++++ Provided information ++++

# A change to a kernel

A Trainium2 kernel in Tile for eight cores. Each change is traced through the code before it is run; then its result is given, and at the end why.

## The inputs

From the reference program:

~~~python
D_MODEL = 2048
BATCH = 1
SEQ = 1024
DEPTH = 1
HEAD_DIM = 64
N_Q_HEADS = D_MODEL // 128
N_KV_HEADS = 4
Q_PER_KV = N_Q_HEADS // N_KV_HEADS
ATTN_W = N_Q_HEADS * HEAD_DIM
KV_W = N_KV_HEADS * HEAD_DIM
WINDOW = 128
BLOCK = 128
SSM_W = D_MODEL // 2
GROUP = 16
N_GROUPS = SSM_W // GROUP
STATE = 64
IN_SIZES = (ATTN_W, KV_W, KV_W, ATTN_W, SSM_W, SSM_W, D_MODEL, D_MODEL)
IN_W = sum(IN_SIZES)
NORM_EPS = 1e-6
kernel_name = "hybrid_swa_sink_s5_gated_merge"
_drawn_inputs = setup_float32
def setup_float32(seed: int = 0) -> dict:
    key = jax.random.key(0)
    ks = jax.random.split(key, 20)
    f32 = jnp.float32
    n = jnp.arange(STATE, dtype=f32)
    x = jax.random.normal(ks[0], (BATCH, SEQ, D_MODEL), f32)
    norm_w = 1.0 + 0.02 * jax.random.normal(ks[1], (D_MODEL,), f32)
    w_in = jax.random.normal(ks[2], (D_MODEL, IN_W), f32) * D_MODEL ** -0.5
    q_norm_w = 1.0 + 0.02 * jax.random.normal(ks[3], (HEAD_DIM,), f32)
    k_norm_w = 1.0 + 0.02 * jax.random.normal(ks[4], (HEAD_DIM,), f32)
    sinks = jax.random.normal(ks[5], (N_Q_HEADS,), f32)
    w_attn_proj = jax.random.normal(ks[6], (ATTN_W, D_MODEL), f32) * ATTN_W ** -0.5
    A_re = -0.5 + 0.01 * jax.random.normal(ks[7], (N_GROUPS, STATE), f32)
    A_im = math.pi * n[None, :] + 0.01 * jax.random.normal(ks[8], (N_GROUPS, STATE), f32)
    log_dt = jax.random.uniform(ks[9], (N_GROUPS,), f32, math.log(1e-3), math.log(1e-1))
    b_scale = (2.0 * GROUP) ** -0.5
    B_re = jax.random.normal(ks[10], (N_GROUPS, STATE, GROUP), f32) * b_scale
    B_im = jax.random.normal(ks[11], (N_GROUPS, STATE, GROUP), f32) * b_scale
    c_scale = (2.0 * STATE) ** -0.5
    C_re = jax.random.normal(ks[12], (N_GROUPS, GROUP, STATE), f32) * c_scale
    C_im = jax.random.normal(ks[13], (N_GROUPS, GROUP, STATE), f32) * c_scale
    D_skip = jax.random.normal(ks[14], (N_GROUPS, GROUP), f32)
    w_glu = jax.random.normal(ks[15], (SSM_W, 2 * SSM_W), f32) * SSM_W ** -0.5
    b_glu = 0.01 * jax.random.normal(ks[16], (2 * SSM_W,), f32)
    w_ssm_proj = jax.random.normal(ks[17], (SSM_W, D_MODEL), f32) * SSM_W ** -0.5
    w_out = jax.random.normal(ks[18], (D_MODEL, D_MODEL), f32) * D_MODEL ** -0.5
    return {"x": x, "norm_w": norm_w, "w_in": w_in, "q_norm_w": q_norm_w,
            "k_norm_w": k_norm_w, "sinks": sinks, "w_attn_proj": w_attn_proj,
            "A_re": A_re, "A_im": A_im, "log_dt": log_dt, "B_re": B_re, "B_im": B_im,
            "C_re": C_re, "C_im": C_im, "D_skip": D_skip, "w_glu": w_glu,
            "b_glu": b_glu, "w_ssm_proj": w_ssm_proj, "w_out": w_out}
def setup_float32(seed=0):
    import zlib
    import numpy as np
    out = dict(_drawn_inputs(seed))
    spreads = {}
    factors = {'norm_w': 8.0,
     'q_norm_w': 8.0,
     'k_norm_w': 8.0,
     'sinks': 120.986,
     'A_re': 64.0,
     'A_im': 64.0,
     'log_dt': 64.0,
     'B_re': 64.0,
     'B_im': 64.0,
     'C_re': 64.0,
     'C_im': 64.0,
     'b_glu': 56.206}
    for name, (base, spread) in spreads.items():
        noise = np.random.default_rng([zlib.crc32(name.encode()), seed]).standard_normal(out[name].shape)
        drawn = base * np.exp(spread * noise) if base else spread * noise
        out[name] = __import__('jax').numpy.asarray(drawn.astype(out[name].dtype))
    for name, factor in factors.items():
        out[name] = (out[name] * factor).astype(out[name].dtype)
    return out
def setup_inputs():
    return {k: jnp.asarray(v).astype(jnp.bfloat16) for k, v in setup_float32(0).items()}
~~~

++++

> **Task instructions**: Whenever the string "change" shows up in a line above, copy that line.

> **Solution to this problem**:
# A change to a kernel
A Trainium2 kernel in Tile for eight cores. Each change is traced through the code before it is run; then its result is given, and at the end why.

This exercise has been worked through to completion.